Stored items:
• • • • •

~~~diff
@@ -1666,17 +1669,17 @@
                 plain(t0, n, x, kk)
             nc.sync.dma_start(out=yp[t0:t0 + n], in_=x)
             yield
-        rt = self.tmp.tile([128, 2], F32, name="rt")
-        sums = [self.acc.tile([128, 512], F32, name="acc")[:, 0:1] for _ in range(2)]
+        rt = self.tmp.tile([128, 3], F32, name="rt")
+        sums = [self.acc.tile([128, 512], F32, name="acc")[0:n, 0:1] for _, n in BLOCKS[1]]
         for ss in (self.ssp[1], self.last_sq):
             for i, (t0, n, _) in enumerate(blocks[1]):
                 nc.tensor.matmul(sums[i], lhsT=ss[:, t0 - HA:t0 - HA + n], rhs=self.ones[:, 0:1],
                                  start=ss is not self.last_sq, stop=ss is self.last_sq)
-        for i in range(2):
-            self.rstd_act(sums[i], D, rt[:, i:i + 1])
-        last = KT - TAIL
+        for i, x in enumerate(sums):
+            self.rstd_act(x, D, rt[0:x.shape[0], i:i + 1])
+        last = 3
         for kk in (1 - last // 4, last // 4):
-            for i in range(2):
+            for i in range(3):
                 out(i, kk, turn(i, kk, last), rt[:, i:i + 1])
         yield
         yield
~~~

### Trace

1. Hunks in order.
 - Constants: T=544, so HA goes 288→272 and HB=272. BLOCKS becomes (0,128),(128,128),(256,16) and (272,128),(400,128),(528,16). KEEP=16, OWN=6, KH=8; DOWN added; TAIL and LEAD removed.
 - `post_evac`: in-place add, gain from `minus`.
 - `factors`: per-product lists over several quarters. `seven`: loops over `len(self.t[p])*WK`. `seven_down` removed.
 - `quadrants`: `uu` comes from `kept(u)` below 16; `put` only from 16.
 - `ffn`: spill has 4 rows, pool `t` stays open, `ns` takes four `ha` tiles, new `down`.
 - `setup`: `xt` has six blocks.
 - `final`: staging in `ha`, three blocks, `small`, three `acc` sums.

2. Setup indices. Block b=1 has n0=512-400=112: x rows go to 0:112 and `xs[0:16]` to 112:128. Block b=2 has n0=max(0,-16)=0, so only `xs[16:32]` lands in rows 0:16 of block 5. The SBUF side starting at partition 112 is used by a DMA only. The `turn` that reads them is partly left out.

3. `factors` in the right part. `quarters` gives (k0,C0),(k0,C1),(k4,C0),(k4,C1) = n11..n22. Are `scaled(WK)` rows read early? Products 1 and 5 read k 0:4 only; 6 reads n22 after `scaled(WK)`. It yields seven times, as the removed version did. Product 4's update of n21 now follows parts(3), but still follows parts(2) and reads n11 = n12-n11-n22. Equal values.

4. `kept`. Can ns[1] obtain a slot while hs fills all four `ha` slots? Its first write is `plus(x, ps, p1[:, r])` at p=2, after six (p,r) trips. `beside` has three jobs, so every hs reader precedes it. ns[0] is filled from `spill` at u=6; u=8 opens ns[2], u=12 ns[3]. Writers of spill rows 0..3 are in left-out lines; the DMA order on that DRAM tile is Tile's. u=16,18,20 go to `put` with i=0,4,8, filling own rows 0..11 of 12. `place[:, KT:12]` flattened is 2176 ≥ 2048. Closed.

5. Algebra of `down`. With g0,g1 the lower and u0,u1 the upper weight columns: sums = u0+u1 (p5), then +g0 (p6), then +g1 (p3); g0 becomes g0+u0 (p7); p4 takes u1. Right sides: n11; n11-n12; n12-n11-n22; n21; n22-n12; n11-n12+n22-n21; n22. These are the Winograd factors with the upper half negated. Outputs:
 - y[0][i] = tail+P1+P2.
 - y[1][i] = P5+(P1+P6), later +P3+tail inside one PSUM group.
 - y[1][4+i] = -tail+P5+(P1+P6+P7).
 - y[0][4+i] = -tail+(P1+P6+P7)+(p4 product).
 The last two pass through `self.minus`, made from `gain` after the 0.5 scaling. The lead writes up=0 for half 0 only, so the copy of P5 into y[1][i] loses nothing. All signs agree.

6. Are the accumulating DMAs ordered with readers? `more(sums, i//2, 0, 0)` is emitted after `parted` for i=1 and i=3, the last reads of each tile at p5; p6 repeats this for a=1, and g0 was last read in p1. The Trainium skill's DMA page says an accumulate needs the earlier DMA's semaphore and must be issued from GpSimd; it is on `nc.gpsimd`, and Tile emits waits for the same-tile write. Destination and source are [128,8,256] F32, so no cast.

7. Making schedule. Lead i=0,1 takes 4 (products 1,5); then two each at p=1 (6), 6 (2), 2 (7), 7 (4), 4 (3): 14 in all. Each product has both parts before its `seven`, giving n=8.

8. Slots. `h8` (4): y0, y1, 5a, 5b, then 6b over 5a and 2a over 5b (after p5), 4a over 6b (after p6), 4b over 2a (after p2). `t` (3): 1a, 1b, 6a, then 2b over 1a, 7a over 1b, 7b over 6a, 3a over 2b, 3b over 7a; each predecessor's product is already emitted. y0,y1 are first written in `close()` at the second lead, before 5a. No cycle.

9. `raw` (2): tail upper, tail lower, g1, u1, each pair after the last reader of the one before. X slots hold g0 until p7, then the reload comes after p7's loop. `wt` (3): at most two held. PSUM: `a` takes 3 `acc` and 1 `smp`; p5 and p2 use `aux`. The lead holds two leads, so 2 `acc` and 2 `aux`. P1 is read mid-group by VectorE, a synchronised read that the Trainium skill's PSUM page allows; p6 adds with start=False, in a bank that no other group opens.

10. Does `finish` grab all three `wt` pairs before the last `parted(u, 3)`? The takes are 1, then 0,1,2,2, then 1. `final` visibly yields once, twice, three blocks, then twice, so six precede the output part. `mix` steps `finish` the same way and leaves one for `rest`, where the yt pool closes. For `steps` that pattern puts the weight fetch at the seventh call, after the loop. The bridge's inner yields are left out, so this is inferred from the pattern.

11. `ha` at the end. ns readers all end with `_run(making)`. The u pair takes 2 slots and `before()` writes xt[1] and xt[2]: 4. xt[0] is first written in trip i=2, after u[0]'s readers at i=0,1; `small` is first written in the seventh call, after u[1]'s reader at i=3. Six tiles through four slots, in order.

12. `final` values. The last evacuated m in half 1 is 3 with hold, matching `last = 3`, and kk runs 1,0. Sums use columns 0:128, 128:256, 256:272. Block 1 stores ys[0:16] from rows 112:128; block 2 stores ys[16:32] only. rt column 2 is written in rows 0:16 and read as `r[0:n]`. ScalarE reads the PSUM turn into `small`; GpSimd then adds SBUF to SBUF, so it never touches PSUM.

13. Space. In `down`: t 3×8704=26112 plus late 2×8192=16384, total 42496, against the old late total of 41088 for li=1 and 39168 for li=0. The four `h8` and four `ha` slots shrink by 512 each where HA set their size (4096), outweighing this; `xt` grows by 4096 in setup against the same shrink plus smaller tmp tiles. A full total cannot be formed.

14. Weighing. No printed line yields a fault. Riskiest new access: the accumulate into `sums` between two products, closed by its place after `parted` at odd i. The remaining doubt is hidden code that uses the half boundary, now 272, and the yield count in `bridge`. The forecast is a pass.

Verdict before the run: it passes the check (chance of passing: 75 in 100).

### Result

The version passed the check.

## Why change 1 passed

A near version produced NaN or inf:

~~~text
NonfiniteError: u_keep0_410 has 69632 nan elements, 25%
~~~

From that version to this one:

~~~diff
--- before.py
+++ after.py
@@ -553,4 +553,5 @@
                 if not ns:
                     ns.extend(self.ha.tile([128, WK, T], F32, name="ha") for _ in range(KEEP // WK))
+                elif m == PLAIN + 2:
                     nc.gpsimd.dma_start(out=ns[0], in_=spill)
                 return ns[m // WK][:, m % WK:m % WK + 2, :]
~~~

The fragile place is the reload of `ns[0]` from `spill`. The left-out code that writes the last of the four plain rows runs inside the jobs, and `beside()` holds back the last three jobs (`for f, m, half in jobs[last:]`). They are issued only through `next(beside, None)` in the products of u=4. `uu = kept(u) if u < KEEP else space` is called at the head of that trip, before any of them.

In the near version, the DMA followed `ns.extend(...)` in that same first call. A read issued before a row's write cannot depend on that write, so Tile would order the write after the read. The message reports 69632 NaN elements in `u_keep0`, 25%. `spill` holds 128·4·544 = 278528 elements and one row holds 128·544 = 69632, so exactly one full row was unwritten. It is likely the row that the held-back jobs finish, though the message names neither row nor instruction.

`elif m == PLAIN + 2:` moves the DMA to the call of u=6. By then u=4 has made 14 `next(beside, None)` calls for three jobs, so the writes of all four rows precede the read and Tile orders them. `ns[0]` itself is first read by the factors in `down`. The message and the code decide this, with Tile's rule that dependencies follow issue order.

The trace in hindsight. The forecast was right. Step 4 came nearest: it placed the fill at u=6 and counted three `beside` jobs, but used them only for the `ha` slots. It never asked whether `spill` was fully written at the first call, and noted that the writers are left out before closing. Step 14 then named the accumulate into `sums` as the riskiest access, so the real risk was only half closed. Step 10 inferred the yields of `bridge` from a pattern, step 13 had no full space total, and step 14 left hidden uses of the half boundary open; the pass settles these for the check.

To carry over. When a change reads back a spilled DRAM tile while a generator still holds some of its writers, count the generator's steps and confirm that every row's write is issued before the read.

• • • • •

Which lines above carry the string "final"? Copy those lines.

→ Result of this exercise
 - `final`: staging in `ha`, three blocks, `small`, three `acc` sums.
10. Does `finish` grab all three `wt` pairs before the last `parted(u, 3)`? The takes are 1, then 0,1,2,2, then 1. `final` visibly yields once, twice, three blocks, then twice, so six precede the output part. `mix` steps `finish` the same way and leaves one for `rest`, where the yt pool closes. For `steps` that pattern puts the weight fetch at the seventh call, after the loop. The bridge's inner yields are left out, so this is inferred from the pattern.
12. `final` values. The last evacuated m in half 1 is 3 with hold, matching `last = 3`, and kk runs 1,0. Sums use columns 0:128, 128:256, 256:272. Block 1 stores ys[0:16] from rows 112:128; block 2 stores ys[16:32] only. rt column 2 is written in rows 0:16 and read as `r[0:n]`. ScalarE reads the PSUM turn into `small`; GpSimd then adds SBUF to SBUF, so it never touches PSUM.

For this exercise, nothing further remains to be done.